Extracted records

:::

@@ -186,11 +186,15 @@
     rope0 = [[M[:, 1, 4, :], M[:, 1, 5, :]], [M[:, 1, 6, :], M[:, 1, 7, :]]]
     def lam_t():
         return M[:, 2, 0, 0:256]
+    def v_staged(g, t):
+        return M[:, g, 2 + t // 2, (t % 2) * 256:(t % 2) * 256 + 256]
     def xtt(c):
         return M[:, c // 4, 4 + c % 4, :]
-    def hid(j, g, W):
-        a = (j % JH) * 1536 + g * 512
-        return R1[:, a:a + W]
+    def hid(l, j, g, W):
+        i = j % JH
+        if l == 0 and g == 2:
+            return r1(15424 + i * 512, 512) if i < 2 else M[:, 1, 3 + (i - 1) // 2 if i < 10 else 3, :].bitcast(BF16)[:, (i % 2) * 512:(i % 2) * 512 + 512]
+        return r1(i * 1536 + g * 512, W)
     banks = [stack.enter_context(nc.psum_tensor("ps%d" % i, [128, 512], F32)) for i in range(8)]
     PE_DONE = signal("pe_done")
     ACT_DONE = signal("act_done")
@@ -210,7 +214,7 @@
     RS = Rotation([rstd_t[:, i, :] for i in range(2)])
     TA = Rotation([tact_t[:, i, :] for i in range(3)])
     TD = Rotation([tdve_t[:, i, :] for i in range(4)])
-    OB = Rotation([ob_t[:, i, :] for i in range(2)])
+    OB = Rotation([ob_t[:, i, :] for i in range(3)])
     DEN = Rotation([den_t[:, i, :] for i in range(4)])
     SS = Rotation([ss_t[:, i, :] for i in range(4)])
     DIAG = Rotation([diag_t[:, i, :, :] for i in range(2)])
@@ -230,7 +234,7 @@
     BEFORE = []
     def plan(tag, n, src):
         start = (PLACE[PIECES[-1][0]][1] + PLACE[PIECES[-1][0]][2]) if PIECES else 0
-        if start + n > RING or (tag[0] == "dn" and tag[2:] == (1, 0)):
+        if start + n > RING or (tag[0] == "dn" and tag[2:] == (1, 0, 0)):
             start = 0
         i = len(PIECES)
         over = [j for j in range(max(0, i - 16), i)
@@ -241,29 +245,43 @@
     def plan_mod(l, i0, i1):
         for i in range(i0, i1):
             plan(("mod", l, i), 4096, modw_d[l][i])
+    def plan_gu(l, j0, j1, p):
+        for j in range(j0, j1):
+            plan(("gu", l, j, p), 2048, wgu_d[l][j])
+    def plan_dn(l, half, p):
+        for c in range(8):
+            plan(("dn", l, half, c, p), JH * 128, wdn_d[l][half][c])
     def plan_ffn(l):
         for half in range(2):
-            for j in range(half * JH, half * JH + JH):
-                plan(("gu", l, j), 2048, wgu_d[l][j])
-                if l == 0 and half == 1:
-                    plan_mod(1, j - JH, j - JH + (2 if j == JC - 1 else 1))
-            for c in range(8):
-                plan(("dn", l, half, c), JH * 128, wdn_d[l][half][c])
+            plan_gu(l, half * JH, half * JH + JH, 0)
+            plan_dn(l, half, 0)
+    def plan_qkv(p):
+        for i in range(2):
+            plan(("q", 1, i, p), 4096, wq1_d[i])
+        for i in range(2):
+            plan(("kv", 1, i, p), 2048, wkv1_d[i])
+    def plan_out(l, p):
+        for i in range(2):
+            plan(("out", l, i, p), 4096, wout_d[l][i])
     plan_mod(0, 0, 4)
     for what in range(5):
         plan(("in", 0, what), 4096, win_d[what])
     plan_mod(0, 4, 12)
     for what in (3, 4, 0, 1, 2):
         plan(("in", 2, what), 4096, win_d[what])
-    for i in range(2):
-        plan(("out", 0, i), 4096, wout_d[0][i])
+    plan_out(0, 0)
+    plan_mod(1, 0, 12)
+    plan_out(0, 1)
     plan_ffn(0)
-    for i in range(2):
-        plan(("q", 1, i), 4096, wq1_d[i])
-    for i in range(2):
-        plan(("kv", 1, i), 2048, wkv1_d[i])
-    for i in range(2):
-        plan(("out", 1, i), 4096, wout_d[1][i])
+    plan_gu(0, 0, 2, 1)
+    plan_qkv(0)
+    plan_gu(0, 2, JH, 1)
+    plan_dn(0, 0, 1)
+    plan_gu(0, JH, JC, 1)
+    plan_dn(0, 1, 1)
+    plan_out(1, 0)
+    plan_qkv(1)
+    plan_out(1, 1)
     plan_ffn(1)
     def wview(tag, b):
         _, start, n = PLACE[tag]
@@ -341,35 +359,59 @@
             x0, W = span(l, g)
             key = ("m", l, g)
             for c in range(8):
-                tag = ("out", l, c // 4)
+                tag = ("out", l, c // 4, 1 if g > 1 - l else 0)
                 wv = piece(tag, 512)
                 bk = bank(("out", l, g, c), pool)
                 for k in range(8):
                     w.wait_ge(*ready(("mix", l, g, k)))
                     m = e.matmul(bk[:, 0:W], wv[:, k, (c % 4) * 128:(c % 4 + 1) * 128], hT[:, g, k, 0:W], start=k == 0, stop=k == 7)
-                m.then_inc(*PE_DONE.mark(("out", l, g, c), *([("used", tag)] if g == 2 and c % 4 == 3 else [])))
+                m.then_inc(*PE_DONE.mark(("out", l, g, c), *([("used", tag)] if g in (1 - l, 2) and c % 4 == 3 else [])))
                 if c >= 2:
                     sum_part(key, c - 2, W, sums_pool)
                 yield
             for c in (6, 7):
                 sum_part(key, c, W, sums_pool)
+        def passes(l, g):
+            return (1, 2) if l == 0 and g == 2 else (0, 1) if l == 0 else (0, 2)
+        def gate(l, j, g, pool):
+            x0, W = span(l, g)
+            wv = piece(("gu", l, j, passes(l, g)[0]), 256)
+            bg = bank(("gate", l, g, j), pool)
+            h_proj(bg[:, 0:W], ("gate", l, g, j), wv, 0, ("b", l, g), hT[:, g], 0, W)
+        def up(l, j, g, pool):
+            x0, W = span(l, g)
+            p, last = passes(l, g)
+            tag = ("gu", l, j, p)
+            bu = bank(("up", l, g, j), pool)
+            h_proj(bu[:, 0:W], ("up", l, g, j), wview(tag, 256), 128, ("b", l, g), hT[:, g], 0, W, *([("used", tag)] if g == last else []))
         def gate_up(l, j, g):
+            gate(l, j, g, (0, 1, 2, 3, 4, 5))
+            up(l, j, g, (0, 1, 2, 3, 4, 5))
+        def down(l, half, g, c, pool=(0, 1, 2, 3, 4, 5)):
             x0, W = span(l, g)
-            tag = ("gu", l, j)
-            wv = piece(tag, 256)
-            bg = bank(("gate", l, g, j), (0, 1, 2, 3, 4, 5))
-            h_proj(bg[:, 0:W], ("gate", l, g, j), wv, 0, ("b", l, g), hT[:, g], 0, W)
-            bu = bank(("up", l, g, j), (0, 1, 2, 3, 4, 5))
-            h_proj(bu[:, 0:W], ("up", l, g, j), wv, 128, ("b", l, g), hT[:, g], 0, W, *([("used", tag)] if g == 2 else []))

:::

Nothing should be left out. Reproduce all the entries precisely.

@@ -186,11 +186,15 @@
     rope0 = [[M[:, 1, 4, :], M[:, 1, 5, :]], [M[:, 1, 6, :], M[:, 1, 7, :]]]
     def lam_t():
         return M[:, 2, 0, 0:256]
+    def v_staged(g, t):
+        return M[:, g, 2 + t // 2, (t % 2) * 256:(t % 2) * 256 + 256]
     def xtt(c):
         return M[:, c // 4, 4 + c % 4, :]
-    def hid(j, g, W):
-        a = (j % JH) * 1536 + g * 512
-        return R1[:, a:a + W]
+    def hid(l, j, g, W):
+        i = j % JH
+        if l == 0 and g == 2:
+            return r1(15424 + i * 512, 512) if i < 2 else M[:, 1, 3 + (i - 1) // 2 if i < 10 else 3, :].bitcast(BF16)[:, (i % 2) * 512:(i % 2) * 512 + 512]
+        return r1(i * 1536 + g * 512, W)
     banks = [stack.enter_context(nc.psum_tensor("ps%d" % i, [128, 512], F32)) for i in range(8)]
     PE_DONE = signal("pe_done")
     ACT_DONE = signal("act_done")
@@ -210,7 +214,7 @@
     RS = Rotation([rstd_t[:, i, :] for i in range(2)])
     TA = Rotation([tact_t[:, i, :] for i in range(3)])
     TD = Rotation([tdve_t[:, i, :] for i in range(4)])
-    OB = Rotation([ob_t[:, i, :] for i in range(2)])
+    OB = Rotation([ob_t[:, i, :] for i in range(3)])
     DEN = Rotation([den_t[:, i, :] for i in range(4)])
     SS = Rotation([ss_t[:, i, :] for i in range(4)])
     DIAG = Rotation([diag_t[:, i, :, :] for i in range(2)])
@@ -230,7 +234,7 @@
     BEFORE = []
     def plan(tag, n, src):
         start = (PLACE[PIECES[-1][0]][1] + PLACE[PIECES[-1][0]][2]) if PIECES else 0
-        if start + n > RING or (tag[0] == "dn" and tag[2:] == (1, 0)):
+        if start + n > RING or (tag[0] == "dn" and tag[2:] == (1, 0, 0)):
             start = 0
         i = len(PIECES)
         over = [j for j in range(max(0, i - 16), i)
@@ -241,29 +245,43 @@
     def plan_mod(l, i0, i1):
         for i in range(i0, i1):
             plan(("mod", l, i), 4096, modw_d[l][i])
+    def plan_gu(l, j0, j1, p):
+        for j in range(j0, j1):
+            plan(("gu", l, j, p), 2048, wgu_d[l][j])
+    def plan_dn(l, half, p):
+        for c in range(8):
+            plan(("dn", l, half, c, p), JH * 128, wdn_d[l][half][c])
     def plan_ffn(l):
         for half in range(2):
-            for j in range(half * JH, half * JH + JH):
-                plan(("gu", l, j), 2048, wgu_d[l][j])
-                if l == 0 and half == 1:
-                    plan_mod(1, j - JH, j - JH + (2 if j == JC - 1 else 1))
-            for c in range(8):
-                plan(("dn", l, half, c), JH * 128, wdn_d[l][half][c])
+            plan_gu(l, half * JH, half * JH + JH, 0)
+            plan_dn(l, half, 0)
+    def plan_qkv(p):
+        for i in range(2):
+            plan(("q", 1, i, p), 4096, wq1_d[i])
+        for i in range(2):
+            plan(("kv", 1, i, p), 2048, wkv1_d[i])
+    def plan_out(l, p):
+        for i in range(2):
+            plan(("out", l, i, p), 4096, wout_d[l][i])
     plan_mod(0, 0, 4)
     for what in range(5):
         plan(("in", 0, what), 4096, win_d[what])
     plan_mod(0, 4, 12)
     for what in (3, 4, 0, 1, 2):
         plan(("in", 2, what), 4096, win_d[what])
-    for i in range(2):
-        plan(("out", 0, i), 4096, wout_d[0][i])
+    plan_out(0, 0)
+    plan_mod(1, 0, 12)
+    plan_out(0, 1)
     plan_ffn(0)
-    for i in range(2):
-        plan(("q", 1, i), 4096, wq1_d[i])
-    for i in range(2):
-        plan(("kv", 1, i), 2048, wkv1_d[i])
-    for i in range(2):
-        plan(("out", 1, i), 4096, wout_d[1][i])
+    plan_gu(0, 0, 2, 1)
+    plan_qkv(0)
+    plan_gu(0, 2, JH, 1)
+    plan_dn(0, 0, 1)
+    plan_gu(0, JH, JC, 1)
+    plan_dn(0, 1, 1)
+    plan_out(1, 0)
+    plan_qkv(1)
+    plan_out(1, 1)
     plan_ffn(1)
     def wview(tag, b):
         _, start, n = PLACE[tag]
@@ -341,35 +359,59 @@
             x0, W = span(l, g)
             key = ("m", l, g)
             for c in range(8):
-                tag = ("out", l, c // 4)
+                tag = ("out", l, c // 4, 1 if g > 1 - l else 0)
                 wv = piece(tag, 512)
                 bk = bank(("out", l, g, c), pool)
                 for k in range(8):
                     w.wait_ge(*ready(("mix", l, g, k)))
                     m = e.matmul(bk[:, 0:W], wv[:, k, (c % 4) * 128:(c % 4 + 1) * 128], hT[:, g, k, 0:W], start=k == 0, stop=k == 7)
-                m.then_inc(*PE_DONE.mark(("out", l, g, c), *([("used", tag)] if g == 2 and c % 4 == 3 else [])))
+                m.then_inc(*PE_DONE.mark(("out", l, g, c), *([("used", tag)] if g in (1 - l, 2) and c % 4 == 3 else [])))
                 if c >= 2:
                     sum_part(key, c - 2, W, sums_pool)
                 yield
             for c in (6, 7):
                 sum_part(key, c, W, sums_pool)
+        def passes(l, g):
+            return (1, 2) if l == 0 and g == 2 else (0, 1) if l == 0 else (0, 2)
+        def gate(l, j, g, pool):
+            x0, W = span(l, g)
+            wv = piece(("gu", l, j, passes(l, g)[0]), 256)
+            bg = bank(("gate", l, g, j), pool)
+            h_proj(bg[:, 0:W], ("gate", l, g, j), wv, 0, ("b", l, g), hT[:, g], 0, W)
+        def up(l, j, g, pool):
+            x0, W = span(l, g)
+            p, last = passes(l, g)
+            tag = ("gu", l, j, p)
+            bu = bank(("up", l, g, j), pool)
+            h_proj(bu[:, 0:W], ("up", l, g, j), wview(tag, 256), 128, ("b", l, g), hT[:, g], 0, W, *([("used", tag)] if g == last else []))
         def gate_up(l, j, g):
+            gate(l, j, g, (0, 1, 2, 3, 4, 5))
+            up(l, j, g, (0, 1, 2, 3, 4, 5))
+        def down(l, half, g, c, pool=(0, 1, 2, 3, 4, 5)):
             x0, W = span(l, g)
-            tag = ("gu", l, j)
-            wv = piece(tag, 256)
-            bg = bank(("gate", l, g, j), (0, 1, 2, 3, 4, 5))
-            h_proj(bg[:, 0:W], ("gate", l, g, j), wv, 0, ("b", l, g), hT[:, g], 0, W)
-            bu = bank(("up", l, g, j), (0, 1, 2, 3, 4, 5))
-            h_proj(bu[:, 0:W], ("up", l, g, j), wv, 128, ("b", l, g), hT[:, g], 0, W, *([("used", tag)] if g == 2 else []))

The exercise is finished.